PROBLEM TO WORK ON
When you reach the line containing "2. The two halves" in the entries below, start writing out each line exactly, and stop after the line containing "5. The send, run".

SUPPLIED DATA
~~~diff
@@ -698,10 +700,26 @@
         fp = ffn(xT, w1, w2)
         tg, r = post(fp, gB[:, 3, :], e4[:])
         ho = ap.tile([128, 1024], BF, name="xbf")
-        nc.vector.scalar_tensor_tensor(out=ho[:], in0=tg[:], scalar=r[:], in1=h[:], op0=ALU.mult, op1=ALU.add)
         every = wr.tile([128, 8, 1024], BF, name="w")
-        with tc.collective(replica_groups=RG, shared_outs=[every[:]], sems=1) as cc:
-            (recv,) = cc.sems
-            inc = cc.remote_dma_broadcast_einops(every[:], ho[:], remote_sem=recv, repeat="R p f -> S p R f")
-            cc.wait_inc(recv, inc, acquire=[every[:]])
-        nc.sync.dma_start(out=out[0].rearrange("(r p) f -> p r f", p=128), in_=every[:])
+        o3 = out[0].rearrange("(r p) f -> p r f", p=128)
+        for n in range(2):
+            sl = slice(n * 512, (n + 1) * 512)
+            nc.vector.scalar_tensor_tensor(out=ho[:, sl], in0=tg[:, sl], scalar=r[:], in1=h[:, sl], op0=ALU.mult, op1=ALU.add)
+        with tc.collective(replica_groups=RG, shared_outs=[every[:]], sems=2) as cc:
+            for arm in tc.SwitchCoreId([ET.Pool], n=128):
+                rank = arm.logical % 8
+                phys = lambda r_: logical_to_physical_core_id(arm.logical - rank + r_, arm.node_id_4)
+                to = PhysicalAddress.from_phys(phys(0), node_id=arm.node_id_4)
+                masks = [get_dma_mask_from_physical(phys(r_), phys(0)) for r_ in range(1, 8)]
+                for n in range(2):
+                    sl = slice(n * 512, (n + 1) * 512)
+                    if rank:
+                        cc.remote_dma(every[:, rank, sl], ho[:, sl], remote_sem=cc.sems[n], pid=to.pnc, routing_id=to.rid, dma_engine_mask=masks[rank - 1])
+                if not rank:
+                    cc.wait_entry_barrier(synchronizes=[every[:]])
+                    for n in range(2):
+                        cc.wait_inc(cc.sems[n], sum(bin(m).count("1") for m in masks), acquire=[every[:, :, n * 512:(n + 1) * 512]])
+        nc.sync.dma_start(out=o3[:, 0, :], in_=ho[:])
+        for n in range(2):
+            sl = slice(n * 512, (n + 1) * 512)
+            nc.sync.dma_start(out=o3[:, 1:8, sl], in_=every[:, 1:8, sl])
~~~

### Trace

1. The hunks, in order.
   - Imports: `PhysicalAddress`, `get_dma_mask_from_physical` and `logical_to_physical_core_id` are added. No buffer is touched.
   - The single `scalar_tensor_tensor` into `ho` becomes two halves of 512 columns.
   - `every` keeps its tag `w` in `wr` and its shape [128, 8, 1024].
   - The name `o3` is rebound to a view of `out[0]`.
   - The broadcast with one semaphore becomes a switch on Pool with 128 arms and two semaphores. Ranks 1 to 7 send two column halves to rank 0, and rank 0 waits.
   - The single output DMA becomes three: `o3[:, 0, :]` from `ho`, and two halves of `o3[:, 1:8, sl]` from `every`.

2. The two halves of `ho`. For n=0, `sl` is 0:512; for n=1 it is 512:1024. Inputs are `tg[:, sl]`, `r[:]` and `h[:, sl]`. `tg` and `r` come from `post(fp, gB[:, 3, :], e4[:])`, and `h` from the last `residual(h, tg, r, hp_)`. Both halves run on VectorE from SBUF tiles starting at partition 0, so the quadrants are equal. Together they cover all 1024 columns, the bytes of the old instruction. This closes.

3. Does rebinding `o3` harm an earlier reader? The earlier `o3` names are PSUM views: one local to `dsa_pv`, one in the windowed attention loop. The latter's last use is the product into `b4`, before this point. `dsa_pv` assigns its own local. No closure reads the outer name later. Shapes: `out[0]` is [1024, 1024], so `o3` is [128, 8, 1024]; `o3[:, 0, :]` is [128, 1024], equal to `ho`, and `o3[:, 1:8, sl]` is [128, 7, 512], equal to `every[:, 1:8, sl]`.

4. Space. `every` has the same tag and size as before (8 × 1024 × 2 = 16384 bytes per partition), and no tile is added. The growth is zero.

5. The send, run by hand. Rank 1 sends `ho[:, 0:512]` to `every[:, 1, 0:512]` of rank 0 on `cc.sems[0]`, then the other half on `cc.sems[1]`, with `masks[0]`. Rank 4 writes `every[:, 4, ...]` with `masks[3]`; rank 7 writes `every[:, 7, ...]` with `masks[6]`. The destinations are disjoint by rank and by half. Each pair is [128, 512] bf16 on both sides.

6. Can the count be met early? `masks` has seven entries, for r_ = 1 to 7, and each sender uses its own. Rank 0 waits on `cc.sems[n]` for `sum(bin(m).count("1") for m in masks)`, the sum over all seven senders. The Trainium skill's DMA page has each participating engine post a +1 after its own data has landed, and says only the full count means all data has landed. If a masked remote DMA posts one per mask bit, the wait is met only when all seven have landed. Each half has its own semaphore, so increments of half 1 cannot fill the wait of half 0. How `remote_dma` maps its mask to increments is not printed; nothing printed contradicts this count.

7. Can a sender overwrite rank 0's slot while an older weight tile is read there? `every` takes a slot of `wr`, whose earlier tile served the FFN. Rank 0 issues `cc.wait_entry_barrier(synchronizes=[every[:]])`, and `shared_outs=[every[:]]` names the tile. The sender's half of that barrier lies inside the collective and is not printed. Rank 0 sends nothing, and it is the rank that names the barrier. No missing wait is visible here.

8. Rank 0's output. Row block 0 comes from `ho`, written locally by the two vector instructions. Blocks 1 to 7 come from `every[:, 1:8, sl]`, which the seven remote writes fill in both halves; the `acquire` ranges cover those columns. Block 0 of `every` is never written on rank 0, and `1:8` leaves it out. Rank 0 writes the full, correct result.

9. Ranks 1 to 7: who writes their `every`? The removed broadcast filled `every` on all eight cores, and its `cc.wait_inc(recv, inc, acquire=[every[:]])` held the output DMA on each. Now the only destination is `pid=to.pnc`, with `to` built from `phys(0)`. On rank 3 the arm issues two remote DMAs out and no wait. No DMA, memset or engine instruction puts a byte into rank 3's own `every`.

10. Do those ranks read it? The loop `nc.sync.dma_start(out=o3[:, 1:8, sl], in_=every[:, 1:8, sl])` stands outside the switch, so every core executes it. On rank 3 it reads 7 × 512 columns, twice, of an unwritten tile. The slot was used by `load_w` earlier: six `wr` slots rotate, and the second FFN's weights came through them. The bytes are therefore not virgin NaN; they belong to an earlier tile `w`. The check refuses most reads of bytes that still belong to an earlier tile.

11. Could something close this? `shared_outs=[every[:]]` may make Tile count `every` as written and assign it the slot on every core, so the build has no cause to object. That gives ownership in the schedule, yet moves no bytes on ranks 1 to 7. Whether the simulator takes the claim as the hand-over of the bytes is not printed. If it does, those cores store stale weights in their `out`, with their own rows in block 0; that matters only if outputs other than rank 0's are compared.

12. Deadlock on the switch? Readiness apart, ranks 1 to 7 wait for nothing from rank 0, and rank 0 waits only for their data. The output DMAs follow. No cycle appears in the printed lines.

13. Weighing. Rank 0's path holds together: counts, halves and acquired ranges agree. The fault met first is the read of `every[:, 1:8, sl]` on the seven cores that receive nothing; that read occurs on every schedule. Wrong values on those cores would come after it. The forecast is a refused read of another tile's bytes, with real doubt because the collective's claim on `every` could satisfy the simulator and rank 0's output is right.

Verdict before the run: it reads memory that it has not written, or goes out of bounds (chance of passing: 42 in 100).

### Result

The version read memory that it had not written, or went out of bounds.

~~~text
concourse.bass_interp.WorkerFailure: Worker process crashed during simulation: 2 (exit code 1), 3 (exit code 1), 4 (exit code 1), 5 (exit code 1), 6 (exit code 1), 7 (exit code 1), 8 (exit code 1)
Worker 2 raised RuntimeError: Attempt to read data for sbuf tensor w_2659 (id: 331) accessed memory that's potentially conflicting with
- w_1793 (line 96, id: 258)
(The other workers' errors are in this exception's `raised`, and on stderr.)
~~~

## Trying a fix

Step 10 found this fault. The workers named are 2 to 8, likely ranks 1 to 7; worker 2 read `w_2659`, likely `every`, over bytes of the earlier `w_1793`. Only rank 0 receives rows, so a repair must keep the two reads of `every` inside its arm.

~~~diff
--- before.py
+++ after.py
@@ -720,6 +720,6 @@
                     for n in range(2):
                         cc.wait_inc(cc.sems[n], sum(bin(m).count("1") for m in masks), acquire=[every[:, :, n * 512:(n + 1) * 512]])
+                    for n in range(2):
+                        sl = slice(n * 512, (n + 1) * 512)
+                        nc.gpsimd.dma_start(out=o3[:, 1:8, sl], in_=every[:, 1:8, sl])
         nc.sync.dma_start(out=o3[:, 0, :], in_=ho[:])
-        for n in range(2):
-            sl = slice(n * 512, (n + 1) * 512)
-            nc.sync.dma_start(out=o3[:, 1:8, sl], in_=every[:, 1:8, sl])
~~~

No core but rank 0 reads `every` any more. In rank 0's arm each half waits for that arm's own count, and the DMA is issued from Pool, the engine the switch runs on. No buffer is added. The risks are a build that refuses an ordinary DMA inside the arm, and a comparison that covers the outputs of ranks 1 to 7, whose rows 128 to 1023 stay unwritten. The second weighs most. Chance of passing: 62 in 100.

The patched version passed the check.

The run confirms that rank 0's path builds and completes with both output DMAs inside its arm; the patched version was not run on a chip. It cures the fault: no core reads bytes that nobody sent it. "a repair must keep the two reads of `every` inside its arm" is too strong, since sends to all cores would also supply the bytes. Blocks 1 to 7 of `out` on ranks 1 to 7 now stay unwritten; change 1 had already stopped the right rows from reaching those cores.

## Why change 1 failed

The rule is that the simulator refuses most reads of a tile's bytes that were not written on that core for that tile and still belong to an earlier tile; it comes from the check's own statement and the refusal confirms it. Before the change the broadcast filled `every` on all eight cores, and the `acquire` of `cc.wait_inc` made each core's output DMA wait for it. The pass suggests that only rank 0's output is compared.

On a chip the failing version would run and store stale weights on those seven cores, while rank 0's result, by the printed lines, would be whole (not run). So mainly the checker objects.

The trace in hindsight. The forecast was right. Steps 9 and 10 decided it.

REPLY TO THE TASK
2. The two halves of `ho`. For n=0, `sl` is 0:512; for n=1 it is 512:1024. Inputs are `tg[:, sl]`, `r[:]` and `h[:, sl]`. `tg` and `r` come from `post(fp, gB[:, 3, :], e4[:])`, and `h` from the last `residual(h, tg, r, hp_)`. Both halves run on VectorE from SBUF tiles starting at partition 0, so the quadrants are equal. Together they cover all 1024 columns, the bytes of the old instruction. This closes.

3. Does rebinding `o3` harm an earlier reader? The earlier `o3` names are PSUM views: one local to `dsa_pv`, one in the windowed attention loop. The latter's last use is the product into `b4`, before this point. `dsa_pv` assigns its own local. No closure reads the outer name later. Shapes: `out[0]` is [1024, 1024], so `o3` is [128, 8, 1024]; `o3[:, 0, :]` is [128, 1024], equal to `ho`, and `o3[:, 1:8, sl]` is [128, 7, 512], equal to `every[:, 1:8, sl]`.

4. Space. `every` has the same tag and size as before (8 × 1024 × 2 = 16384 bytes per partition), and no tile is added. The growth is zero.

5. The send, run by hand. Rank 1 sends `ho[:, 0:512]` to `every[:, 1, 0:512]` of rank 0 on `cc.sems[0]`, then the other half on `cc.sems[1]`, with `masks[0]`. Rank 4 writes `every[:, 4, ...]` with `masks[3]`; rank 7 writes `every[:, 7, ...]` with `masks[6]`. The destinations are disjoint by rank and by half. Each pair is [128, 512] bf16 on both sides.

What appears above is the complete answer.